> [Work task]:
The answer must be every line of the records below that contains the word "buffer".

[Collected data entries]
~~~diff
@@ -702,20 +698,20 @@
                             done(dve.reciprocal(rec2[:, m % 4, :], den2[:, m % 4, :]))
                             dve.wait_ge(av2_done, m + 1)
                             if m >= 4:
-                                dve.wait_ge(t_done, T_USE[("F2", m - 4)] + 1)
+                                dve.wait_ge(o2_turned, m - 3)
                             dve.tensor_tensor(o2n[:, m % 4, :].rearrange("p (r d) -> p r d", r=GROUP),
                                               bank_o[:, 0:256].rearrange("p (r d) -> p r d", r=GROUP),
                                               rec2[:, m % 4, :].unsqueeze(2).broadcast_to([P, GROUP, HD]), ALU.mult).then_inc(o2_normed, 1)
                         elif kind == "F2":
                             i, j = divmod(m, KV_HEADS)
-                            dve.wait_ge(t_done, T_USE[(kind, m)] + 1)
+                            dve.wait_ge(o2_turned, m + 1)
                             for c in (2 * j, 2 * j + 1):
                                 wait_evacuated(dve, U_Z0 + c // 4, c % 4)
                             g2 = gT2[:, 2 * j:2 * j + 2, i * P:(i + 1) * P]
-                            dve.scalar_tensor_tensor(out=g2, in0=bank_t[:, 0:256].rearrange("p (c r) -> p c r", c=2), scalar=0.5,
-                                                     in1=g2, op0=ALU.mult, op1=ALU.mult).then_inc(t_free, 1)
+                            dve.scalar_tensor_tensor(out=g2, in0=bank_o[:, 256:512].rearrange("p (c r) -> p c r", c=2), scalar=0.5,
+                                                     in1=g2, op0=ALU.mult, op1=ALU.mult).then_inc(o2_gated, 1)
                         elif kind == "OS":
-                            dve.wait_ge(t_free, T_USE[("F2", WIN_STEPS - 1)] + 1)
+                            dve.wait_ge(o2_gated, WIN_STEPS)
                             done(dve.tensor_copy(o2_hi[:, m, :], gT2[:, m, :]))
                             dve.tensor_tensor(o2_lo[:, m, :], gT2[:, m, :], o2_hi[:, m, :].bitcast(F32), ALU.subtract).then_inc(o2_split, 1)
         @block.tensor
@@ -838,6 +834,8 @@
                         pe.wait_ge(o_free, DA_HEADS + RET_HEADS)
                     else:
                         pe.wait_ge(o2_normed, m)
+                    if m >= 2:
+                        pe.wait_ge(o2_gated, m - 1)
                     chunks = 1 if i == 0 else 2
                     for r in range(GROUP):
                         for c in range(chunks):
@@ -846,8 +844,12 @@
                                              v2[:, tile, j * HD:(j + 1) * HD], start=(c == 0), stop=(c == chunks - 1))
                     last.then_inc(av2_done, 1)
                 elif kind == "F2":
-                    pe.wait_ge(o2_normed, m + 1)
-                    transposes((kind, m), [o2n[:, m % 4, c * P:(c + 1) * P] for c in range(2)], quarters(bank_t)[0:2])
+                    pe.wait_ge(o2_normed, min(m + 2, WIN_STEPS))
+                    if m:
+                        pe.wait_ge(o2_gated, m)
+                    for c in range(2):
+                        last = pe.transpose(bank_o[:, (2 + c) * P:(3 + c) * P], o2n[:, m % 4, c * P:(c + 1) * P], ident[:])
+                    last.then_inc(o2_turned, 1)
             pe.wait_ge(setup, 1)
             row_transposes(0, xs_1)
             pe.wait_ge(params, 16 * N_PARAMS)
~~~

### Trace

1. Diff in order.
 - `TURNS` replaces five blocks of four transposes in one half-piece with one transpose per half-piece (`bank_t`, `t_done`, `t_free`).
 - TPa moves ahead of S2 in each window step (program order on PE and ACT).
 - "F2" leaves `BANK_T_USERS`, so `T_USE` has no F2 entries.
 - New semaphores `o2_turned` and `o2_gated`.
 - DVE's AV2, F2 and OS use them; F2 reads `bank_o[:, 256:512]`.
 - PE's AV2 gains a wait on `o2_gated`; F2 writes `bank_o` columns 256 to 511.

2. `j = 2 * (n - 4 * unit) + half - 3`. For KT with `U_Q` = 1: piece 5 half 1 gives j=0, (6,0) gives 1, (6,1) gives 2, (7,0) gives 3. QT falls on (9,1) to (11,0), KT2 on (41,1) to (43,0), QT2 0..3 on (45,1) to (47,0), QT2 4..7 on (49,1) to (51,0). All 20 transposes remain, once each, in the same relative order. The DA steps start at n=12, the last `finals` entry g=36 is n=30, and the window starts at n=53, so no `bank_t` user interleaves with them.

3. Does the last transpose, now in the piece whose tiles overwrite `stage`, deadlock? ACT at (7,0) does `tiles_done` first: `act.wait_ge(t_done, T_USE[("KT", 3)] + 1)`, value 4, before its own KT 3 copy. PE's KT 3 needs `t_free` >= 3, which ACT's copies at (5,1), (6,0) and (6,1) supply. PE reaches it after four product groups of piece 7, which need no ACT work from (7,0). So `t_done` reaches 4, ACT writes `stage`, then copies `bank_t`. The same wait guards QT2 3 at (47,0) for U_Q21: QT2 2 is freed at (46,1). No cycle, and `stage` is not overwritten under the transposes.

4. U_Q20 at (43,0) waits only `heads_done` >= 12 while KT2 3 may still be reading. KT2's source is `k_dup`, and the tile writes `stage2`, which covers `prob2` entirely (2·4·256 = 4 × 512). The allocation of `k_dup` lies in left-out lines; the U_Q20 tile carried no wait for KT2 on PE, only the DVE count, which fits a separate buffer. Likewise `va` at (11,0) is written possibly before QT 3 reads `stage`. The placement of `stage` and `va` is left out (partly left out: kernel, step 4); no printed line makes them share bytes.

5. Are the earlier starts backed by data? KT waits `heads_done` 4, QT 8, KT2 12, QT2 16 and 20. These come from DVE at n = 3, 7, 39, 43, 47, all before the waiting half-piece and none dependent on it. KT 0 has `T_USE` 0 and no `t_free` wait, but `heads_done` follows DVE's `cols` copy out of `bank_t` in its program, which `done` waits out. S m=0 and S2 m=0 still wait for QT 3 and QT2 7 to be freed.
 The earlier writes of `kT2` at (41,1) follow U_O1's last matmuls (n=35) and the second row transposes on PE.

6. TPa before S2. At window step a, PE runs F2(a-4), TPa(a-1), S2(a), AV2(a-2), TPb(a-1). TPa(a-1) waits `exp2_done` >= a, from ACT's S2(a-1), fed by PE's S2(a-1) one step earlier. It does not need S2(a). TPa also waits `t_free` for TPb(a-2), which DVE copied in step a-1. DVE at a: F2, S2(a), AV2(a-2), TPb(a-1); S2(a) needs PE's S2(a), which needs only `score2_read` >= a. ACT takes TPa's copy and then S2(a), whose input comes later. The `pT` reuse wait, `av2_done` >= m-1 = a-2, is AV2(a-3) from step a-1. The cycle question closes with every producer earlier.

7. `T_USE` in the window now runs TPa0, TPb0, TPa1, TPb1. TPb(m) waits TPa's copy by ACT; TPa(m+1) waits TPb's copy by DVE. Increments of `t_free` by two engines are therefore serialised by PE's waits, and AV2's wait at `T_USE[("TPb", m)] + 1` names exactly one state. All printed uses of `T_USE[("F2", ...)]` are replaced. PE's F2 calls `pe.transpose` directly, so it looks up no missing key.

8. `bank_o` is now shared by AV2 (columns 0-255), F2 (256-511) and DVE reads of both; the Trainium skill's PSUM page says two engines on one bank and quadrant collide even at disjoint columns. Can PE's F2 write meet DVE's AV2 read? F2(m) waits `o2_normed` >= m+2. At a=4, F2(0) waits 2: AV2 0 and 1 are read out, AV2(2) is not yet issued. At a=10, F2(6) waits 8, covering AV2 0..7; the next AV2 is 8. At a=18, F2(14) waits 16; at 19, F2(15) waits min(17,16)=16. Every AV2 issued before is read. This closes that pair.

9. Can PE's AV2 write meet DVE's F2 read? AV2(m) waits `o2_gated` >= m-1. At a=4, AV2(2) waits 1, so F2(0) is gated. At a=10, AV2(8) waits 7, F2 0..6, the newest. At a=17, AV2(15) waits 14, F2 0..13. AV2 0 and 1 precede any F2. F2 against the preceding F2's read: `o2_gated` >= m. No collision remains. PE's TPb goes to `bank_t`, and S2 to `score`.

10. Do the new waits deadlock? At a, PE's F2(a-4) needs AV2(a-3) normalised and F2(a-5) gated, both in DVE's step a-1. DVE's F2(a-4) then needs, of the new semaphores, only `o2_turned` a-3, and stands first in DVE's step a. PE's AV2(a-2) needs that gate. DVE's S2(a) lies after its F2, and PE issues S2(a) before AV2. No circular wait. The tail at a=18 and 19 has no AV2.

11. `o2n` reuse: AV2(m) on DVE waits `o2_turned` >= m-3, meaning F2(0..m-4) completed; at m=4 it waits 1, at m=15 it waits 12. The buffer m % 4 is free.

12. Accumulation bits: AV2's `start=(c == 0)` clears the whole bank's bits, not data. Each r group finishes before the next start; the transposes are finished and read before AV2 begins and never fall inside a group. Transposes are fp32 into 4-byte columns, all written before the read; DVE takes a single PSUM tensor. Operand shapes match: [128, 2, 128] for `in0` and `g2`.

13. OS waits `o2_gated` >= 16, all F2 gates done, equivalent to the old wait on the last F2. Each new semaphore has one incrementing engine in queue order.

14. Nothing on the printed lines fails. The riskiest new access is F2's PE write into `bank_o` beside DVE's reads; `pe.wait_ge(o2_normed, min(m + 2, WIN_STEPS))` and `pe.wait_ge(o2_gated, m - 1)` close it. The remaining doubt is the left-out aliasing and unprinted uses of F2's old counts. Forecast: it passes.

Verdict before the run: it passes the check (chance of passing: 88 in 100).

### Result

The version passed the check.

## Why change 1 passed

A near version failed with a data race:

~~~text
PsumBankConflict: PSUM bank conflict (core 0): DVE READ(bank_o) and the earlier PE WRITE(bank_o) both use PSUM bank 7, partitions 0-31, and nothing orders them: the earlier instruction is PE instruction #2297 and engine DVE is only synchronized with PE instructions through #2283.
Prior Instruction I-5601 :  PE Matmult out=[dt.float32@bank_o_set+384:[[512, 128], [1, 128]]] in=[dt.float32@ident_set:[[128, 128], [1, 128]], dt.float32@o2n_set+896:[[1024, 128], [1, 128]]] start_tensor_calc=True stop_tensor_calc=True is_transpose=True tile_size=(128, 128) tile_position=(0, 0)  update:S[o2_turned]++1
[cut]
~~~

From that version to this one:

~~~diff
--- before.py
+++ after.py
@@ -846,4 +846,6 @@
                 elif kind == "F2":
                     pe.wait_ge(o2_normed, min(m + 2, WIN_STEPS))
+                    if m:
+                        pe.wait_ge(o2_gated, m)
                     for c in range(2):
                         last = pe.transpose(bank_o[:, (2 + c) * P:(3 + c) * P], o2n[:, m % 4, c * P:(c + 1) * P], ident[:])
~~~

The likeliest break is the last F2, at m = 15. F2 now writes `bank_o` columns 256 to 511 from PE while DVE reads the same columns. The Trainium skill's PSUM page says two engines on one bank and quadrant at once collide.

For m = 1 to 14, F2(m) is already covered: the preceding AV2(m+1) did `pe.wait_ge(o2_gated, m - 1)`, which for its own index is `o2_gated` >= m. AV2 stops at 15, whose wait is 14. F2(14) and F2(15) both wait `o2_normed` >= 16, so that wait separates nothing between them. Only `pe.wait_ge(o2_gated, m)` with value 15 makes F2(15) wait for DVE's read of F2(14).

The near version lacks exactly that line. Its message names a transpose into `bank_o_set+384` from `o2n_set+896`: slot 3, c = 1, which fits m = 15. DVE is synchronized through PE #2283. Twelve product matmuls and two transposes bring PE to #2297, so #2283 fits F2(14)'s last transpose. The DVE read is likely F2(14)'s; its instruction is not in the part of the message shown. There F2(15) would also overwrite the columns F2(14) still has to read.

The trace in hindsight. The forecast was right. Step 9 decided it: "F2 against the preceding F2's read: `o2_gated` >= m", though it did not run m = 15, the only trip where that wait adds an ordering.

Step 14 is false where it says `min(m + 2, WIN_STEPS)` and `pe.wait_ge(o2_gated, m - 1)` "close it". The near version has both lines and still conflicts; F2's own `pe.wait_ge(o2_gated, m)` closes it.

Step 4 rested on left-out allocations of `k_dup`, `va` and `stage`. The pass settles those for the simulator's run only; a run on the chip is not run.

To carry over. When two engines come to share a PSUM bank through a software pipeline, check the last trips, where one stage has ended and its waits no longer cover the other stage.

> [Your response]:
4. U_Q20 at (43,0) waits only `heads_done` >= 12 while KT2 3 may still be reading. KT2's source is `k_dup`, and the tile writes `stage2`, which covers `prob2` entirely (2·4·256 = 4 × 512). The allocation of `k_dup` lies in left-out lines; the U_Q20 tile carried no wait for KT2 on PE, only the DVE count, which fits a separate buffer. Likewise `va` at (11,0) is written possibly before QT 3 reads `stage`. The placement of `stage` and `va` is left out (partly left out: kernel, step 4); no printed line makes them share bytes.
11. `o2n` reuse: AV2(m) on DVE waits `o2_turned` >= m-3, meaning F2(0..m-4) completed; at m=4 it waits 1, at m=15 it waits 12. The buffer m % 4 is free.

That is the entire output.